**What this task involves:**
Among the lines below, return each one that contains the word "every".

(Information provided Opens)

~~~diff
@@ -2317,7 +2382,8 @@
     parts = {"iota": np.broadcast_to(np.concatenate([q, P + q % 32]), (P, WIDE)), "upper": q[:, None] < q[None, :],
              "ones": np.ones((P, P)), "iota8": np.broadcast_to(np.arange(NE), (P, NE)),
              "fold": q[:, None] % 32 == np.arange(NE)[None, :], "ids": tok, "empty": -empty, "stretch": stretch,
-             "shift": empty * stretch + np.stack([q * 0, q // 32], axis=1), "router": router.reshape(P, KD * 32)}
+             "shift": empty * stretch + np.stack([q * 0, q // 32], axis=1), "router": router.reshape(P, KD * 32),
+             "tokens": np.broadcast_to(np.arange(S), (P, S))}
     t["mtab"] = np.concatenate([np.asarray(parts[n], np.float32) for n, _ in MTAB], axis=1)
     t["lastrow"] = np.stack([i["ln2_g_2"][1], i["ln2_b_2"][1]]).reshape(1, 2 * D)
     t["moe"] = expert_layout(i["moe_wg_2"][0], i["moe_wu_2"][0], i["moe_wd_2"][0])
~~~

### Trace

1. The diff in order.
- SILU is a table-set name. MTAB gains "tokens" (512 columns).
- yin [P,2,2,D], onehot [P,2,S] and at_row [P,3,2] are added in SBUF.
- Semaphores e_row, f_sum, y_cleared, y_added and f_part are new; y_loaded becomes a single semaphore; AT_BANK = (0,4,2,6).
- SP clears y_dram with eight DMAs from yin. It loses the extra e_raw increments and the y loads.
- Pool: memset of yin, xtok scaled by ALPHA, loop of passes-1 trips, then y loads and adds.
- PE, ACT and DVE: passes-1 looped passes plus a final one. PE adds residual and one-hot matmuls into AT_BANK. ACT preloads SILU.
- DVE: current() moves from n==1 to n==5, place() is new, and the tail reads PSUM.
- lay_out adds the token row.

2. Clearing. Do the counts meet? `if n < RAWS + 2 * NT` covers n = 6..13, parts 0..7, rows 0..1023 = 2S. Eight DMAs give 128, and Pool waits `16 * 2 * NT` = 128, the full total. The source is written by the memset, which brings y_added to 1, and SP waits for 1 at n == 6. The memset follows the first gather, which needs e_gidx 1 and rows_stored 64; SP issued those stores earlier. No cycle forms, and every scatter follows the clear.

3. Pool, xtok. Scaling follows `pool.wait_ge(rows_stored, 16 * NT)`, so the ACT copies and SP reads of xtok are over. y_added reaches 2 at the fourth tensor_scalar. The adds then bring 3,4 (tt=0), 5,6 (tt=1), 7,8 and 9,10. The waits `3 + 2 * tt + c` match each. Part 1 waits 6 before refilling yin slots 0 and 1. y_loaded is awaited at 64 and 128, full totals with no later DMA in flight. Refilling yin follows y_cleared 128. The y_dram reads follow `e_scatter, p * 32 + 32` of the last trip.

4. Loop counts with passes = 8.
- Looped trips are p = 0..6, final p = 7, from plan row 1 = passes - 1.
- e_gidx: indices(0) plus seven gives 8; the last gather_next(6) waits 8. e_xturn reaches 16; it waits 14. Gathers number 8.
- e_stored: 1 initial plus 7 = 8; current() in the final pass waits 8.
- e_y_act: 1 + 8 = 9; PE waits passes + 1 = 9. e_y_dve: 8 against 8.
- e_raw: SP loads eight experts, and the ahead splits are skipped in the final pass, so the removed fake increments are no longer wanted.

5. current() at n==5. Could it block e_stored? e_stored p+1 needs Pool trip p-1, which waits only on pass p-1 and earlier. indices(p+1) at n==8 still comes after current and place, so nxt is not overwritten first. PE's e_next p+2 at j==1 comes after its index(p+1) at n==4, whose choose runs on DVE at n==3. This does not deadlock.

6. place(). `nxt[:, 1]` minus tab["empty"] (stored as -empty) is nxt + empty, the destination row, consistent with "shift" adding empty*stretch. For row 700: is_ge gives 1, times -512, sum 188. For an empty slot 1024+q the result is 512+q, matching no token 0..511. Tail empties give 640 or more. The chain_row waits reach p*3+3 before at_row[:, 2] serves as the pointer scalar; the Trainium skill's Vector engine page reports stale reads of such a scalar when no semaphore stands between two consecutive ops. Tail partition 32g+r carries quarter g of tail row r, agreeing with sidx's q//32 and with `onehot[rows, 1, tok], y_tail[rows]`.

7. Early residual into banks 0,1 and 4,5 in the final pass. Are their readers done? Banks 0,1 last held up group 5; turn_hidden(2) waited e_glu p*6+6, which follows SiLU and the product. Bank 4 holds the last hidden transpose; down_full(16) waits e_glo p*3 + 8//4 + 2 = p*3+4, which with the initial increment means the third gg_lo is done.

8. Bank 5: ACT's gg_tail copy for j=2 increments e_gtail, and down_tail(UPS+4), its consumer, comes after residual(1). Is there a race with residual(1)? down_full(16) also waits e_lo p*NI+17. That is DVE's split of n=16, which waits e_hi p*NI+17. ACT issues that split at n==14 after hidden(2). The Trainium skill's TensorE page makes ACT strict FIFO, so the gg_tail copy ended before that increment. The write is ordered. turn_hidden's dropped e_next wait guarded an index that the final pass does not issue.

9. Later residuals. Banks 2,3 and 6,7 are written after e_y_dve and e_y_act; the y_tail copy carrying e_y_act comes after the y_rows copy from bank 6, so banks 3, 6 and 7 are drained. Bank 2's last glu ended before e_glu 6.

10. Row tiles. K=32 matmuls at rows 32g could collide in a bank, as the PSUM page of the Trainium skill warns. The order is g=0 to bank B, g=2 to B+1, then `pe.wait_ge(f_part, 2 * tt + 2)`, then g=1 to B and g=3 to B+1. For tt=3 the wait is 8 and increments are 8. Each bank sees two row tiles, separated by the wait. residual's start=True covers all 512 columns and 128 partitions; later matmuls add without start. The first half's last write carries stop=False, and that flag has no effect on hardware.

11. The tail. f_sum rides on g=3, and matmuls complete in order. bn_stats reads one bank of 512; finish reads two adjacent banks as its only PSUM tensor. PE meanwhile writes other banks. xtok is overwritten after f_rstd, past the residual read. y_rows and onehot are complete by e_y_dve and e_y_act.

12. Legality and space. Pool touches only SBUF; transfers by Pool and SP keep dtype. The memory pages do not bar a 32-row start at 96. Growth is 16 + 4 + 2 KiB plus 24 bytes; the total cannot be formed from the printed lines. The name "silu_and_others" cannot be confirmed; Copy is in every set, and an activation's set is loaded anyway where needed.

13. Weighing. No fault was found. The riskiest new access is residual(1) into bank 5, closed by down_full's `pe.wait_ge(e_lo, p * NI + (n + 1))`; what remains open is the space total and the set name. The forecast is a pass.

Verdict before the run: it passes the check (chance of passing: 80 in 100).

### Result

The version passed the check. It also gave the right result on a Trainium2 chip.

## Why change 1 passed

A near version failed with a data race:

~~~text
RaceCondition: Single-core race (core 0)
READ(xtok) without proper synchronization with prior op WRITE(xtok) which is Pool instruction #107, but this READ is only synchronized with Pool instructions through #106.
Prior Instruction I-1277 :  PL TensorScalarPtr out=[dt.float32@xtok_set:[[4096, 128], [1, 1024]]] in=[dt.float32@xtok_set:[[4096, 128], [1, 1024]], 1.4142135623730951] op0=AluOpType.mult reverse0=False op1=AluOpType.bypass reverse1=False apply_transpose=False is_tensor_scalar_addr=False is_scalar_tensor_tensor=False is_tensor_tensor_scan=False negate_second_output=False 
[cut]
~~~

(Information provided Closes)
(Information provided Opens)

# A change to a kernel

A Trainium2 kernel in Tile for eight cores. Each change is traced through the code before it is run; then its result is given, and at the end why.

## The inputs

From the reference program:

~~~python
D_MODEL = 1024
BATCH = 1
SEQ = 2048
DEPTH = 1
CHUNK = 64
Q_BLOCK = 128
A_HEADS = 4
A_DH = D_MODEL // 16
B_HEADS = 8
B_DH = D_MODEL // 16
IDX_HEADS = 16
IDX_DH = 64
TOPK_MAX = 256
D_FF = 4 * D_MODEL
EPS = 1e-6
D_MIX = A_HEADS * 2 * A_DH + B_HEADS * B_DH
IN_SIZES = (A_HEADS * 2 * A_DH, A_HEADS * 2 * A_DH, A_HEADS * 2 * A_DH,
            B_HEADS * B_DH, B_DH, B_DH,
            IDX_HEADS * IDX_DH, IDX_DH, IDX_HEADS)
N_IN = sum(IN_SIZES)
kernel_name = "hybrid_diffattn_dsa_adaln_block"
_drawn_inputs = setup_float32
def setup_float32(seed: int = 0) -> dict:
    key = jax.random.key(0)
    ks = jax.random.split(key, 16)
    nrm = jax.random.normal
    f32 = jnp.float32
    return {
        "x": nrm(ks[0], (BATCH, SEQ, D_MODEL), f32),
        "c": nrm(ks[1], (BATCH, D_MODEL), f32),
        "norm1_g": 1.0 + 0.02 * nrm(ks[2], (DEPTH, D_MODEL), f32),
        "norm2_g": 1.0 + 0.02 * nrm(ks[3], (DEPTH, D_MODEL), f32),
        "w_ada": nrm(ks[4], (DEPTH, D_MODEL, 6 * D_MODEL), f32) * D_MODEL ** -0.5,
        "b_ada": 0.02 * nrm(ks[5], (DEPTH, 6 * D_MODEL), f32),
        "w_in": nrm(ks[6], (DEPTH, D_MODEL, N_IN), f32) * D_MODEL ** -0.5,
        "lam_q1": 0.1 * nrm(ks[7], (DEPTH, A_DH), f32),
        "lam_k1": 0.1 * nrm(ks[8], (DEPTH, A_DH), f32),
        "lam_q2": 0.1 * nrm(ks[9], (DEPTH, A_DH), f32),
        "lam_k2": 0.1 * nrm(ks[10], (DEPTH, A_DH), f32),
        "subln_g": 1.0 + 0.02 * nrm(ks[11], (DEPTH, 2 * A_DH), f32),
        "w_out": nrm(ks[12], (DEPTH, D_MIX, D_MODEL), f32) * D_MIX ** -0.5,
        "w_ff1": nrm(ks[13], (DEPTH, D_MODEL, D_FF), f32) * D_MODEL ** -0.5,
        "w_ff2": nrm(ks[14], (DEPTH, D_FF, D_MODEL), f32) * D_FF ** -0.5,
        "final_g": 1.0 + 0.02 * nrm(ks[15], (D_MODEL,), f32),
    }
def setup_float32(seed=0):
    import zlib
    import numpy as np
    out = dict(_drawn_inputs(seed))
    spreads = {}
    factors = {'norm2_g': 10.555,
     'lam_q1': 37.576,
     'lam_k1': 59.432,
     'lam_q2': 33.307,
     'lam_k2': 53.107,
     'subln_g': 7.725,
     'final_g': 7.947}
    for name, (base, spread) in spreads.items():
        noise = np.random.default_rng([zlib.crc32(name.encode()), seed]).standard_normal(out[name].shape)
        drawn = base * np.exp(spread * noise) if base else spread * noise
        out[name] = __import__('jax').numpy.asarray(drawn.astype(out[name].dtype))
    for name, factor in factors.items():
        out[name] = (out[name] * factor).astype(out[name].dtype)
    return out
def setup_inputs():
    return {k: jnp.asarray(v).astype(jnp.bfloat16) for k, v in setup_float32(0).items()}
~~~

(Information provided Closes)

**Exercise solution:**
2. Clearing. Do the counts meet? `if n < RAWS + 2 * NT` covers n = 6..13, parts 0..7, rows 0..1023 = 2S. Eight DMAs give 128, and Pool waits `16 * 2 * NT` = 128, the full total. The source is written by the memset, which brings y_added to 1, and SP waits for 1 at n == 6. The memset follows the first gather, which needs e_gidx 1 and rows_stored 64; SP issued those stores earlier. No cycle forms, and every scatter follows the clear.
12. Legality and space. Pool touches only SBUF; transfers by Pool and SP keep dtype. The memory pages do not bar a 32-row start at 96. Growth is 16 + 4 + 2 KiB plus 24 bytes; the total cannot be formed from the printed lines. The name "silu_and_others" cannot be confirmed; Copy is in every set, and an activation's set is loaded anyway where needed.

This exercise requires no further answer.